Brief — Spot each line in the data below containing "started" and copy it.
============================================================
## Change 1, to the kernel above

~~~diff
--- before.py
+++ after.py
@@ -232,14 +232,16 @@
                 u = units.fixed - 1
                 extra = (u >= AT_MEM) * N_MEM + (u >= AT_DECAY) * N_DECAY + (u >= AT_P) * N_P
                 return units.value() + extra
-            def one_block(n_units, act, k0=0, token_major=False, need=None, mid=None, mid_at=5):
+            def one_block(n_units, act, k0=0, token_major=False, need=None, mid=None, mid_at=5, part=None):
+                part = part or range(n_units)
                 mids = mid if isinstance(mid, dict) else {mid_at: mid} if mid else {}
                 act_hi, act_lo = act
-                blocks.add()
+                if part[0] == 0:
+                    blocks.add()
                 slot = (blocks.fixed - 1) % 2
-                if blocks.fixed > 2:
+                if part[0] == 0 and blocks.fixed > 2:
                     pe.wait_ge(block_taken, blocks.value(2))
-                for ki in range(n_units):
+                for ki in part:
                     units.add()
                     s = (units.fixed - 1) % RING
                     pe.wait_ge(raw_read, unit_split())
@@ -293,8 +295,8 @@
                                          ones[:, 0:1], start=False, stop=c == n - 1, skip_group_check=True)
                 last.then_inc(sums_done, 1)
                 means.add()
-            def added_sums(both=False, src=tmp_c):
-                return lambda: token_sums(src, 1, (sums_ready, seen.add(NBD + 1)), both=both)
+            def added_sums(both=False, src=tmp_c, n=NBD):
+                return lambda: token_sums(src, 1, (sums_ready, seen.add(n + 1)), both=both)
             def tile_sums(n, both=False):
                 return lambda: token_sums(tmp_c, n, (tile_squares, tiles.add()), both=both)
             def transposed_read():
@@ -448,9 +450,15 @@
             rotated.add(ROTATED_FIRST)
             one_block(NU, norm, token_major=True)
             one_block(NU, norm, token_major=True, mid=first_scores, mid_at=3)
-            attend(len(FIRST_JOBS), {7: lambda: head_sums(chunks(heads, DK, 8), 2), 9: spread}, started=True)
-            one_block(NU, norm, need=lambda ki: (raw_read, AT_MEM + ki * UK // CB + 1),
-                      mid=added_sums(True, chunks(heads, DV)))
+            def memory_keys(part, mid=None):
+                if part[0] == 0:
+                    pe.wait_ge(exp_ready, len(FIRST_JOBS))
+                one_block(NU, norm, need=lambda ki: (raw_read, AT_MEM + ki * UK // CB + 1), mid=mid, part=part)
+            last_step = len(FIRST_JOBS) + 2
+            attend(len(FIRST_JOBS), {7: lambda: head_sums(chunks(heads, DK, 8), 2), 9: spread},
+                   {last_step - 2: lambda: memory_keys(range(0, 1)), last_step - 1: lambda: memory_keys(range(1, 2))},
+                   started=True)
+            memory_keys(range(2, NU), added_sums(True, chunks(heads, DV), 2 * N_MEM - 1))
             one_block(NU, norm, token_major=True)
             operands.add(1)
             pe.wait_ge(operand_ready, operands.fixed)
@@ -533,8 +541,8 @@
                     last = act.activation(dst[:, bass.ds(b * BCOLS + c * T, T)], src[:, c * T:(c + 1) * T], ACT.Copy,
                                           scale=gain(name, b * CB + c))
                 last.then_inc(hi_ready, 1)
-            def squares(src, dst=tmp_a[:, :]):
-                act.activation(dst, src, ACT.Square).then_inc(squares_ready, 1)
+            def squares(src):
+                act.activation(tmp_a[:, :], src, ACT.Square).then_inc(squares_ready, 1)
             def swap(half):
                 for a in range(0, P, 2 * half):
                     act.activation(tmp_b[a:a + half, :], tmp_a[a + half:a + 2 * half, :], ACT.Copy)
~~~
============================================================
Output for this exercise —
-            attend(len(FIRST_JOBS), {7: lambda: head_sums(chunks(heads, DK, 8), 2), 9: spread}, started=True)
+                   started=True)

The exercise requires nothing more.